Extracted material:
▬▬▬

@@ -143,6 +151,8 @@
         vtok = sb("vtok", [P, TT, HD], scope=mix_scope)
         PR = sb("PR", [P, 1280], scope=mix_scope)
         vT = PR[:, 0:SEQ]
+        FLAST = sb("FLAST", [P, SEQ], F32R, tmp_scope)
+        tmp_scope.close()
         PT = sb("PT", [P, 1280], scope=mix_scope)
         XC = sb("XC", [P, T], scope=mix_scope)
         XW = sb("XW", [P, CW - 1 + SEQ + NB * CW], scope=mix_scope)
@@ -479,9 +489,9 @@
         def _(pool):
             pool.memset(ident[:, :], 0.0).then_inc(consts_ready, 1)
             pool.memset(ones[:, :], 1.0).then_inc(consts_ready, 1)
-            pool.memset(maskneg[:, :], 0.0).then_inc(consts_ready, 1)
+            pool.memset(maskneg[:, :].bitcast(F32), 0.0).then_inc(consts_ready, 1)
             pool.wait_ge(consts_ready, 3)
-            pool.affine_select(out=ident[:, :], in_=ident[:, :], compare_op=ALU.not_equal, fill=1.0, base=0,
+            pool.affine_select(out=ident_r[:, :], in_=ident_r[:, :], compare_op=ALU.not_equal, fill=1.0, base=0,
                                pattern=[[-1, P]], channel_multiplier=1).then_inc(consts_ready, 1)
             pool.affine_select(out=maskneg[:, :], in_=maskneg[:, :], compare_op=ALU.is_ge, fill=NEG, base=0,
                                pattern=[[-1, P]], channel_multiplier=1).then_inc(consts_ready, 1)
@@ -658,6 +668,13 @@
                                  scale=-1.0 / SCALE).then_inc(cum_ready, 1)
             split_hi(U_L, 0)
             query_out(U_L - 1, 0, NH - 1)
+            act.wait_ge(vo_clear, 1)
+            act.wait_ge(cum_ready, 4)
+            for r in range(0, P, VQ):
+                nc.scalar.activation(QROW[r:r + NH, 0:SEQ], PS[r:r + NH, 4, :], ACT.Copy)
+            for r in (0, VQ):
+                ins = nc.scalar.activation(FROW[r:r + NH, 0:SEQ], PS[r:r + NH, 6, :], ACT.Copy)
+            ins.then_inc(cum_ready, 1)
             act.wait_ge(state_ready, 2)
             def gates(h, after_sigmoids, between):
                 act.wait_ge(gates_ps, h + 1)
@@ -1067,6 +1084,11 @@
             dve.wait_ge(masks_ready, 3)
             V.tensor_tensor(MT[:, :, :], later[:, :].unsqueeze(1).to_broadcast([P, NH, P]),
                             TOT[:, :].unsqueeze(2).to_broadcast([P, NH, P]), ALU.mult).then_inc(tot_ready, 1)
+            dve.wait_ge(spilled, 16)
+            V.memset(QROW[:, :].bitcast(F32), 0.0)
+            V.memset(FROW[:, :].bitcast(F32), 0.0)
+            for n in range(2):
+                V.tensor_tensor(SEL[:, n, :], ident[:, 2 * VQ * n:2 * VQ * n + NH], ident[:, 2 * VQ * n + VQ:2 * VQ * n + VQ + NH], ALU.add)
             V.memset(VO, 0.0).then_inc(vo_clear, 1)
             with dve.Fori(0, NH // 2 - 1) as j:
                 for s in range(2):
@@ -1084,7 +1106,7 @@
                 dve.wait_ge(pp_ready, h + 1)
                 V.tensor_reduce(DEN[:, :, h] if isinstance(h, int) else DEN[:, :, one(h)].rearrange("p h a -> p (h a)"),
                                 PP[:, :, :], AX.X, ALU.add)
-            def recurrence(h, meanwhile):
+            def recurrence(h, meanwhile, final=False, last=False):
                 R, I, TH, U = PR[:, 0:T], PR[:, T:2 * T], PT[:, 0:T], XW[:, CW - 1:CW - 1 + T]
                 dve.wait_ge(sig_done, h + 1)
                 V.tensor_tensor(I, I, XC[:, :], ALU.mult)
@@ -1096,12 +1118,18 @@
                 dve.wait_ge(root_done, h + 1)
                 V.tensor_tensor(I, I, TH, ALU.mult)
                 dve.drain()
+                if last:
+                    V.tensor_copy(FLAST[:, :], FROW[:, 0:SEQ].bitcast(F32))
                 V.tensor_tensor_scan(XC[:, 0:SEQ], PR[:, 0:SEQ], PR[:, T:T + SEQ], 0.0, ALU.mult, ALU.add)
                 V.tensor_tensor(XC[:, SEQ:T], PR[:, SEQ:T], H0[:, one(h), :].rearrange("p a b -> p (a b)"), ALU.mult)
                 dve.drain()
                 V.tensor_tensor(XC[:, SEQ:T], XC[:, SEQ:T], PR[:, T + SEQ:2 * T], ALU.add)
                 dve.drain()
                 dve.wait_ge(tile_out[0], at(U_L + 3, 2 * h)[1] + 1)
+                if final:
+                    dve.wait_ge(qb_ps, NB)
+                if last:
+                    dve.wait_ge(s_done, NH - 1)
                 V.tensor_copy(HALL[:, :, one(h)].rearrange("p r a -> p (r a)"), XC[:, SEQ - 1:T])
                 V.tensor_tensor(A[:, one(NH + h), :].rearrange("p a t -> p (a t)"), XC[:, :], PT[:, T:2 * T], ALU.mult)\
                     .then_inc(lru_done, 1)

▬▬▬

Copy out every line of the records that the string "final" appears in.

+            def recurrence(h, meanwhile, final=False, last=False):
+                if final:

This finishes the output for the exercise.